- [Required work] Among the lines below, list those containing the string "waits".

::: Source data :::

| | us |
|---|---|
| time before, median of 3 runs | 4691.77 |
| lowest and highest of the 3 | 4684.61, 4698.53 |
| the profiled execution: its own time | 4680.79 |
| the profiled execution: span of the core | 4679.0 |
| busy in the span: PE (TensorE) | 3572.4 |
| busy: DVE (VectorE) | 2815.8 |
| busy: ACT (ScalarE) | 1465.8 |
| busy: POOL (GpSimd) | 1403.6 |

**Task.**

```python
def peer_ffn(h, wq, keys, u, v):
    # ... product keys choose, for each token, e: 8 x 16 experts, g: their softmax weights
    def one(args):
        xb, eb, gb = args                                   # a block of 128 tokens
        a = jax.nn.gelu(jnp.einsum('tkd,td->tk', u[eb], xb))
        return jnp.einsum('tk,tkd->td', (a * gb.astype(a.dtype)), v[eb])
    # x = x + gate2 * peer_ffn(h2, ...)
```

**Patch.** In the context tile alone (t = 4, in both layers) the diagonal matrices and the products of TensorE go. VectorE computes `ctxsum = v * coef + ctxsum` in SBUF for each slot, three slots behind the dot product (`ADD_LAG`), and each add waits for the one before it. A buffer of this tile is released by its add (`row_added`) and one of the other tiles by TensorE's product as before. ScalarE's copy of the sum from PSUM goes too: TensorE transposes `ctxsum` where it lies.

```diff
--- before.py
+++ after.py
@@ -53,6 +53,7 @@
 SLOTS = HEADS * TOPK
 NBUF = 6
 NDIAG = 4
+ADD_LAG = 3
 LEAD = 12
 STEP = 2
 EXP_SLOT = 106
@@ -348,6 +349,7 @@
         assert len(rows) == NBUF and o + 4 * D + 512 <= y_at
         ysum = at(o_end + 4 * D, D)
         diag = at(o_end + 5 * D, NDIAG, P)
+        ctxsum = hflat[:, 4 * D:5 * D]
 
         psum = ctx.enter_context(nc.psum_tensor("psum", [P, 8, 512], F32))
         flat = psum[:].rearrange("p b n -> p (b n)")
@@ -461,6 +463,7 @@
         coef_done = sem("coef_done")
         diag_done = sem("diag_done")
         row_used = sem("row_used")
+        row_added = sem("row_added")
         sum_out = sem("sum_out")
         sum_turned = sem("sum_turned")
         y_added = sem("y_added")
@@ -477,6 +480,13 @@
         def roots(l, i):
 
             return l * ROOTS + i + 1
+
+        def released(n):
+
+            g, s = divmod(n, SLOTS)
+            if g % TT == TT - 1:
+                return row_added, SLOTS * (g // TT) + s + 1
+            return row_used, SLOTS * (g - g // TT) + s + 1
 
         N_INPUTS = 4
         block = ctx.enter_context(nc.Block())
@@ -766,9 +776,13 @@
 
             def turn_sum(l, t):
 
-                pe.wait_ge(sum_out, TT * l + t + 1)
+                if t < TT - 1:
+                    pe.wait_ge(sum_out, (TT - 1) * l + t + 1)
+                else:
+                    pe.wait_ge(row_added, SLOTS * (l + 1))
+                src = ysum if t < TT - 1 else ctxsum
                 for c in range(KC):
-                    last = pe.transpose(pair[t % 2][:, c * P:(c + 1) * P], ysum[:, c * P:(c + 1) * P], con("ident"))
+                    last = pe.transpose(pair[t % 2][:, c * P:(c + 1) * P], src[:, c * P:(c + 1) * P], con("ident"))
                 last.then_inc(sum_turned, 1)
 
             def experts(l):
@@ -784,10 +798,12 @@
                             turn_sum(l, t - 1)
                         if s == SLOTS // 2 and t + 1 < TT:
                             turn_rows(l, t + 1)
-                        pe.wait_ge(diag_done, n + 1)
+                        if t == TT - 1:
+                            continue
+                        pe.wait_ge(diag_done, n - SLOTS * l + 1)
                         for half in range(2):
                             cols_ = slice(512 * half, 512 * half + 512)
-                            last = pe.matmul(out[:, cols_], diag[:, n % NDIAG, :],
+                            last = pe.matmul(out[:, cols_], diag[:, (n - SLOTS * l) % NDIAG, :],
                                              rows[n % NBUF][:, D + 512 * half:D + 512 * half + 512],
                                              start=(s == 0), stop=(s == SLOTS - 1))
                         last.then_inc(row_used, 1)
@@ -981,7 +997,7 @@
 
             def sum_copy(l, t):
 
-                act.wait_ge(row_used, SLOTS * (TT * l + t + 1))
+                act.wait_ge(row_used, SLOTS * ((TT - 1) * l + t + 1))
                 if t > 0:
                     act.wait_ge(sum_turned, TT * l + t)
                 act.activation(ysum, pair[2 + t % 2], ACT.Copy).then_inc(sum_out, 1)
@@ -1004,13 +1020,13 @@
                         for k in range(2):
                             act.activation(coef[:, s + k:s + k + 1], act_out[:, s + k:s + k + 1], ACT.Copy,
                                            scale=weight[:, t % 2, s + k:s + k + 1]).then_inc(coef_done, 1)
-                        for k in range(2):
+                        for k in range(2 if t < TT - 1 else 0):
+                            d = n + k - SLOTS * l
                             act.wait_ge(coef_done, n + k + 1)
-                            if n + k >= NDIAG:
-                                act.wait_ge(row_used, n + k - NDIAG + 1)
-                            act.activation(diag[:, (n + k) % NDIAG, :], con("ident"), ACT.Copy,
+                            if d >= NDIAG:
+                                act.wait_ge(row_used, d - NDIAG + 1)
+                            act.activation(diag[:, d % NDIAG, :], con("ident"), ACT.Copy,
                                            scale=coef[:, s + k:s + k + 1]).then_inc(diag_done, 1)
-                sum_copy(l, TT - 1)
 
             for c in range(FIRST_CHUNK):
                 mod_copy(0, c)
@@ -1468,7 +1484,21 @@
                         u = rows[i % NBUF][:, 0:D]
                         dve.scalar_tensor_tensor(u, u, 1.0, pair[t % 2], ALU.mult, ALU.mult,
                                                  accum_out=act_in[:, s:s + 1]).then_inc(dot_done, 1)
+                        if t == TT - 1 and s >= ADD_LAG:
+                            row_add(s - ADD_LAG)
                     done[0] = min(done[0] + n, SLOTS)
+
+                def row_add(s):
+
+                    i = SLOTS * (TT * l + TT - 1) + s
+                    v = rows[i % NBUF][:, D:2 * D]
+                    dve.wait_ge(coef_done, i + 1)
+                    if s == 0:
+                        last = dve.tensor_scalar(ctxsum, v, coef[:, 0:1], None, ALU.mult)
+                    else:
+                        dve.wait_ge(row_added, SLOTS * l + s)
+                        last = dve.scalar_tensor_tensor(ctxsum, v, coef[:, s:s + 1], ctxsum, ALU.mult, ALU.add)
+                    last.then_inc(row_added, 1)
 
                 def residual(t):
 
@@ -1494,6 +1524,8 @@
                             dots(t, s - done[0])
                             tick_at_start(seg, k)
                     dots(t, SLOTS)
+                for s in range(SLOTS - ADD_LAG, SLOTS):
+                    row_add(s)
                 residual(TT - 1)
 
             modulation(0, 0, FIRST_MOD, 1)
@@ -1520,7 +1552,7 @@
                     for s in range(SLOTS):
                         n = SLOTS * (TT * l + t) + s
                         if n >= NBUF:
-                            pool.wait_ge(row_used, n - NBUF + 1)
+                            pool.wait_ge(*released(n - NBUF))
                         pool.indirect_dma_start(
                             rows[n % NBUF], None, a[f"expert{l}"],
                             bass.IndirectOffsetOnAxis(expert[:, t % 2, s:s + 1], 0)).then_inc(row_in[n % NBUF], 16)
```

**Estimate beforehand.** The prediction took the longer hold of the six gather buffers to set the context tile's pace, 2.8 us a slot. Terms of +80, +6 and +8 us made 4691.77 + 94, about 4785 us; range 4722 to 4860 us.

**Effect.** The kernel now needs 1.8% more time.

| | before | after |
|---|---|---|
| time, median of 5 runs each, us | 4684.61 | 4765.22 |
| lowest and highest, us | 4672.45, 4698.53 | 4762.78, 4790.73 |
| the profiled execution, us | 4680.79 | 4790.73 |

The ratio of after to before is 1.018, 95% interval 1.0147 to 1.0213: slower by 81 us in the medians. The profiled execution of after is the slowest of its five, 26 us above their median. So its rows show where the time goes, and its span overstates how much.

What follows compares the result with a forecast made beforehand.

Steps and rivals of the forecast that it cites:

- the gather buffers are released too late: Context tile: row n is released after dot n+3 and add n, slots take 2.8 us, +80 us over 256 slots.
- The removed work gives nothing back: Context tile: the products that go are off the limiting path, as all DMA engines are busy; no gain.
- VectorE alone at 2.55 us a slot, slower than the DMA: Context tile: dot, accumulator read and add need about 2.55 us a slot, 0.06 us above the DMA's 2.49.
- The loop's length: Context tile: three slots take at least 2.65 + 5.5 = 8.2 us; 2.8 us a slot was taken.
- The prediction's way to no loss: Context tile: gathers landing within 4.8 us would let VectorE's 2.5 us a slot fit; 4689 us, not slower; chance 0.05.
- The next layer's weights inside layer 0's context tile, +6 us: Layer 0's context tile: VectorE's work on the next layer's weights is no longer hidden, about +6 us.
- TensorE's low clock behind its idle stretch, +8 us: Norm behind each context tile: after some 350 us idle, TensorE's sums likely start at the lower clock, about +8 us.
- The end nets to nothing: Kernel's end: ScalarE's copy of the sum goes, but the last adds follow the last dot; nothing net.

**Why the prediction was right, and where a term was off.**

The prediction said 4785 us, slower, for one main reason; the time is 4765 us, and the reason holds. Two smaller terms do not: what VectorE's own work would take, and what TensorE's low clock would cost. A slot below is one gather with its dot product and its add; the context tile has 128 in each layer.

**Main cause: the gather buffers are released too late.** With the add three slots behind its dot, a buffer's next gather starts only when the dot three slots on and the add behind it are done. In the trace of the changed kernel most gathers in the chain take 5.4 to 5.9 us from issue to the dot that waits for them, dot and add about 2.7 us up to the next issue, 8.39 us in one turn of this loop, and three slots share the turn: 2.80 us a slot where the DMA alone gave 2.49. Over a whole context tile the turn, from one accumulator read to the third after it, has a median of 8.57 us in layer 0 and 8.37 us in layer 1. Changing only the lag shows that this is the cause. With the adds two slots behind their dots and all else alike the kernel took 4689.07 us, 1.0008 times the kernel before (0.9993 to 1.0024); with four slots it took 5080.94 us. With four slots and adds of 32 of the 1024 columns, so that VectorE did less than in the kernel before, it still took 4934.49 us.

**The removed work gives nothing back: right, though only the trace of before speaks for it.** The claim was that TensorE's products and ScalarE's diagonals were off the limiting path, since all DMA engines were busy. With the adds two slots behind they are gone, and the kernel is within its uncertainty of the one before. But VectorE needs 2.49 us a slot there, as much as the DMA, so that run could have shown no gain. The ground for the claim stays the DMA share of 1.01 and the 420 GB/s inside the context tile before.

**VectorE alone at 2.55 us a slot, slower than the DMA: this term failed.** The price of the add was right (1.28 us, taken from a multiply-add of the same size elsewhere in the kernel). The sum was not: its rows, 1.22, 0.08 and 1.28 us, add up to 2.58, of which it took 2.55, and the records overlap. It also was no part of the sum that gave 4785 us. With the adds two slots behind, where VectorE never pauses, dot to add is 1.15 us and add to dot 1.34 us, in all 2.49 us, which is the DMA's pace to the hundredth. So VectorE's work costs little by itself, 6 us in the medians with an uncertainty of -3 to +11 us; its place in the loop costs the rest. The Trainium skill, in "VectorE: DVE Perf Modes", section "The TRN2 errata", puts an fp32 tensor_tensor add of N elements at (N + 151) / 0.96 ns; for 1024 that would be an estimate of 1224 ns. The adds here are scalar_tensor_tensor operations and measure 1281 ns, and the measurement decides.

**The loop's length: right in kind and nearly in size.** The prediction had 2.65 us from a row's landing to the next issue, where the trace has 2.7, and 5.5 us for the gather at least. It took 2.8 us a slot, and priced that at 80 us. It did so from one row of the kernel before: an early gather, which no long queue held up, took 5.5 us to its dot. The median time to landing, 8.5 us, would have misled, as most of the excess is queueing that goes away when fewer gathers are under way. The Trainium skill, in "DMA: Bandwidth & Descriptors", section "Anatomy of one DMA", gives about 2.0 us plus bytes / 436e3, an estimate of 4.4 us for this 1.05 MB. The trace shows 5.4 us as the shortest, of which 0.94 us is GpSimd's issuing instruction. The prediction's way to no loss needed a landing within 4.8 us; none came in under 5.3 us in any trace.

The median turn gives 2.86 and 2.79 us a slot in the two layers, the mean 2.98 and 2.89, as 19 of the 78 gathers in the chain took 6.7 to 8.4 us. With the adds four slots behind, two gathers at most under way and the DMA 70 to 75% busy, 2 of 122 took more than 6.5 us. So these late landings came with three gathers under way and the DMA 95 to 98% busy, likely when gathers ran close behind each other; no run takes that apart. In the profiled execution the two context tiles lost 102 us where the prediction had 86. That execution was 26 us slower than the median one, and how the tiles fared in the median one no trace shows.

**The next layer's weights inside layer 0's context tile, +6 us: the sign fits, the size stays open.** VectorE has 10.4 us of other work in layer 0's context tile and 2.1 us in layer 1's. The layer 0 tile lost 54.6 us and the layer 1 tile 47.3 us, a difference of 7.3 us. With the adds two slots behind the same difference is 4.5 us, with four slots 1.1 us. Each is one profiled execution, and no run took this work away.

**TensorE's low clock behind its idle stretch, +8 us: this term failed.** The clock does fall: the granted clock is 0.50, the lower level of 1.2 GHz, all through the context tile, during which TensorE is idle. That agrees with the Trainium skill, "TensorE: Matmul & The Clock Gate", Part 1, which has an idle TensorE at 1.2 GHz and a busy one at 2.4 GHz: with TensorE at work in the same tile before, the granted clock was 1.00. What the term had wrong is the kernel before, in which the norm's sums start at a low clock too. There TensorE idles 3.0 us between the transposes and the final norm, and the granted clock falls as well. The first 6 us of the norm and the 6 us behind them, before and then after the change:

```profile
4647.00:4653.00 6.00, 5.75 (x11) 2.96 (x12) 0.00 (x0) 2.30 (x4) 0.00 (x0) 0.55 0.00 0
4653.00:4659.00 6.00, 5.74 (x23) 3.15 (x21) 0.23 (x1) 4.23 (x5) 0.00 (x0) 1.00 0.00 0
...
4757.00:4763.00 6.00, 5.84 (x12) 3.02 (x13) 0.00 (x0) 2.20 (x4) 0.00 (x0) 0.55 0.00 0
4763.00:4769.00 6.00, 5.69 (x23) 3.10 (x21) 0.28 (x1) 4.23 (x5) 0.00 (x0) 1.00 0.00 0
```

:::

- [Result for this exercise]
**Patch.** In the context tile alone (t = 4, in both layers) the diagonal matrices and the products of TensorE go. VectorE computes `ctxsum = v * coef + ctxsum` in SBUF for each slot, three slots behind the dot product (`ADD_LAG`), and each add waits for the one before it. A buffer of this tile is released by its add (`row_added`) and one of the other tiles by TensorE's product as before. ScalarE's copy of the sum from PSUM goes too: TensorE transposes `ctxsum` where it lies.
**Main cause: the gather buffers are released too late.** With the add three slots behind its dot, a buffer's next gather starts only when the dot three slots on and the add behind it are done. In the trace of the changed kernel most gathers in the chain take 5.4 to 5.9 us from issue to the dot that waits for them, dot and add about 2.7 us up to the next issue, 8.39 us in one turn of this loop, and three slots share the turn: 2.80 us a slot where the DMA alone gave 2.49. Over a whole context tile the turn, from one accumulator read to the third after it, has a median of 8.57 us in layer 0 and 8.37 us in layer 1. Changing only the lag shows that this is the cause. With the adds two slots behind their dots and all else alike the kernel took 4689.07 us, 1.0008 times the kernel before (0.9993 to 1.0024); with four slots it took 5080.94 us. With four slots and adds of 32 of the 1024 columns, so that VectorE did less than in the kernel before, it still took 4934.49 us.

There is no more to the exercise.